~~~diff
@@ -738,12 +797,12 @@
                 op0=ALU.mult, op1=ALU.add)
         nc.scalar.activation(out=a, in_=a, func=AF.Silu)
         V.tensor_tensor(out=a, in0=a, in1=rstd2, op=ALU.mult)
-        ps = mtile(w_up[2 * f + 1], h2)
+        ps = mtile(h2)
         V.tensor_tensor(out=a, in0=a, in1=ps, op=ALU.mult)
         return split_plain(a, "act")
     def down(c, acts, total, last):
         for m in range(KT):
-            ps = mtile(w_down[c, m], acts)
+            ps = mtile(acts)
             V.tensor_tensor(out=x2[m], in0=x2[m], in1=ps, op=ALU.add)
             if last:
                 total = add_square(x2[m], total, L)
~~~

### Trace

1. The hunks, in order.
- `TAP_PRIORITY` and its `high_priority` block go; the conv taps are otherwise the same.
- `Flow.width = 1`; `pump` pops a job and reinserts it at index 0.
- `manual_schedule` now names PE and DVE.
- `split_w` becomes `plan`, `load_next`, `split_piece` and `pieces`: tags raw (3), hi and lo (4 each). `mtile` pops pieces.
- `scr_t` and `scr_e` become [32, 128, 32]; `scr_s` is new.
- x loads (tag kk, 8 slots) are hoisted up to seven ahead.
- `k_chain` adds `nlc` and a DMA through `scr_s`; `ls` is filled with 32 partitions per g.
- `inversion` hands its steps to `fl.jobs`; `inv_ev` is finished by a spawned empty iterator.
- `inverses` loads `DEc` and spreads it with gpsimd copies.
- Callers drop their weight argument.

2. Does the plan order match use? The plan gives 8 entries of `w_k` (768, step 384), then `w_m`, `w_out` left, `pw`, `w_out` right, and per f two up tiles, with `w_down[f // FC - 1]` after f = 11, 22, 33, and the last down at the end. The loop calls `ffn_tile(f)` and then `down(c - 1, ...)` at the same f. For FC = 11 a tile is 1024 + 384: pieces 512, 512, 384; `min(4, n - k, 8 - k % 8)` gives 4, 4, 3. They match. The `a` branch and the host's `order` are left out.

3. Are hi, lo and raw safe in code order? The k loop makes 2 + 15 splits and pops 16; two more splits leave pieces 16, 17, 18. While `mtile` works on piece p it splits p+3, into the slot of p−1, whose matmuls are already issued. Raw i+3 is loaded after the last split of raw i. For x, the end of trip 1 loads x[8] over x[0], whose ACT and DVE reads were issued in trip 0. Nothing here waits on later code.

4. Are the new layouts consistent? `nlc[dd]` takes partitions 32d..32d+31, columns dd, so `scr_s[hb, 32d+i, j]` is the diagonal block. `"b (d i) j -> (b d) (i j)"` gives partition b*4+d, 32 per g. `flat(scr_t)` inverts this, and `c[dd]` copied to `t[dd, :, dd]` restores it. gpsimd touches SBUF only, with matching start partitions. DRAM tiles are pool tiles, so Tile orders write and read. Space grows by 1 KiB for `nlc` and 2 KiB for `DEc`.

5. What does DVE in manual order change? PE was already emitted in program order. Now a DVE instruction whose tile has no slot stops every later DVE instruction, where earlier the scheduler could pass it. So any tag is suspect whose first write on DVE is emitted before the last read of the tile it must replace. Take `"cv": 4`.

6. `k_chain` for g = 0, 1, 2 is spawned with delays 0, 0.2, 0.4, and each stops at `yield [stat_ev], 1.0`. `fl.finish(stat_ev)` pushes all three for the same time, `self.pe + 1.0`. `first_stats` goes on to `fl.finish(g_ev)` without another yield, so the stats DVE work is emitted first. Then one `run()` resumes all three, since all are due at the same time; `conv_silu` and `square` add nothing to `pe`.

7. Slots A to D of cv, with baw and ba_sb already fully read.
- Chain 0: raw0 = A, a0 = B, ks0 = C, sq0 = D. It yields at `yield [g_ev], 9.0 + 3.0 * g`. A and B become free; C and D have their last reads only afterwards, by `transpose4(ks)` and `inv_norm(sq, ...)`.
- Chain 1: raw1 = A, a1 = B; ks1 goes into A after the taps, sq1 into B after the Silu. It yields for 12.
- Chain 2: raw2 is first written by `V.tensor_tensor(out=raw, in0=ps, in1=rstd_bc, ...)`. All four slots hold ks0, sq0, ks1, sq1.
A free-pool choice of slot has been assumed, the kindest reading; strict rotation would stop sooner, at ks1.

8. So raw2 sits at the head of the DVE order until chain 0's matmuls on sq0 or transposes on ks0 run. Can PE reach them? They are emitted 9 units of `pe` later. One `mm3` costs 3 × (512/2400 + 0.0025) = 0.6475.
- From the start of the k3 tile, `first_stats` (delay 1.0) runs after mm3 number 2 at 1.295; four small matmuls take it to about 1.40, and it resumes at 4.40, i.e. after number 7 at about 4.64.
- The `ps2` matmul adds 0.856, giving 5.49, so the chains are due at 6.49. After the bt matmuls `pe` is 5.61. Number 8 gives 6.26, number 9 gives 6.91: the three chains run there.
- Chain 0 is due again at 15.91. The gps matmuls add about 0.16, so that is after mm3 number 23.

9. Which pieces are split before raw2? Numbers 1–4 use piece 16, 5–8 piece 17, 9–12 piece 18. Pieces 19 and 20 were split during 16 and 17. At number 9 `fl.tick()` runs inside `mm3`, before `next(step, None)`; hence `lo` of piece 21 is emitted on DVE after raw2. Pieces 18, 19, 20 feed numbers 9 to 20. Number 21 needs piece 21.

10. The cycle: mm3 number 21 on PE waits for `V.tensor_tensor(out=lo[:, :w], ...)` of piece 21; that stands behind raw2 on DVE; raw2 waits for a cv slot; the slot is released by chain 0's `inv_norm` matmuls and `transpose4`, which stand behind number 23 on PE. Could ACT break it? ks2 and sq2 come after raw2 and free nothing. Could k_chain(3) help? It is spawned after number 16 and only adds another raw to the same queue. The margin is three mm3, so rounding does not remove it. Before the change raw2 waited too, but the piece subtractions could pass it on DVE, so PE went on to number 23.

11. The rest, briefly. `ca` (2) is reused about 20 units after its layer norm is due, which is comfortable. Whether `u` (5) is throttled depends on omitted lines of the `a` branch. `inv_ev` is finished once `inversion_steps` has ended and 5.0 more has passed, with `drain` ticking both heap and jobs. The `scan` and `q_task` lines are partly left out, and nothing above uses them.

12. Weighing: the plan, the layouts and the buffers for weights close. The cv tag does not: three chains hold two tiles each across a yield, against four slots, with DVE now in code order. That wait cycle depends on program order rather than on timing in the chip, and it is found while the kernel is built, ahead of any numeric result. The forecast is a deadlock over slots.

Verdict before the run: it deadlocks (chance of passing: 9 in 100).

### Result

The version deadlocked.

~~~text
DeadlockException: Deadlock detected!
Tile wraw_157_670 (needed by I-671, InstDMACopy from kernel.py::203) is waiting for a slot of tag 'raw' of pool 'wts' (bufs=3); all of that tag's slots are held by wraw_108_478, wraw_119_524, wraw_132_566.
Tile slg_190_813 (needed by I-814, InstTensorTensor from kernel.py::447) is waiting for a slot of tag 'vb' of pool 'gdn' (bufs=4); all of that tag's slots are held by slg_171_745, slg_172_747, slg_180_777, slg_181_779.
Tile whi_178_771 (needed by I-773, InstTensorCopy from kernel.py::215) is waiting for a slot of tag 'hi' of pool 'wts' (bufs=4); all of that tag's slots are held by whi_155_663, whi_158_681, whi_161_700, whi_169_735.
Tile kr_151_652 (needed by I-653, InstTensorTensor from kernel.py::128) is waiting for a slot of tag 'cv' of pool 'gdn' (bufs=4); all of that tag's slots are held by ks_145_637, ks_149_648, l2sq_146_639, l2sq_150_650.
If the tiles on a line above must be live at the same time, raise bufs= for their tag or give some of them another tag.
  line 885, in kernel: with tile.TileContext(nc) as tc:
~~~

-----

**Task requirements**
Whenever a line includes the word "code", pull it out of the entries.

**Task result**
3. Are hi, lo and raw safe in code order? The k loop makes 2 + 15 splits and pops 16; two more splits leave pieces 16, 17, 18. While `mtile` works on piece p it splits p+3, into the slot of p−1, whose matmuls are already issued. Raw i+3 is loaded after the last split of raw i. For x, the end of trip 1 loads x[8] over x[0], whose ACT and DVE reads were issued in trip 0. Nothing here waits on later code.
12. Weighing: the plan, the layouts and the buffers for weights close. The cv tag does not: three chains hold two tiles each across a yield, against four slots, with DVE now in code order. That wait cycle depends on program order rather than on timing in the chip, and it is found while the kernel is built, ahead of any numeric result. The forecast is a deadlock over slots.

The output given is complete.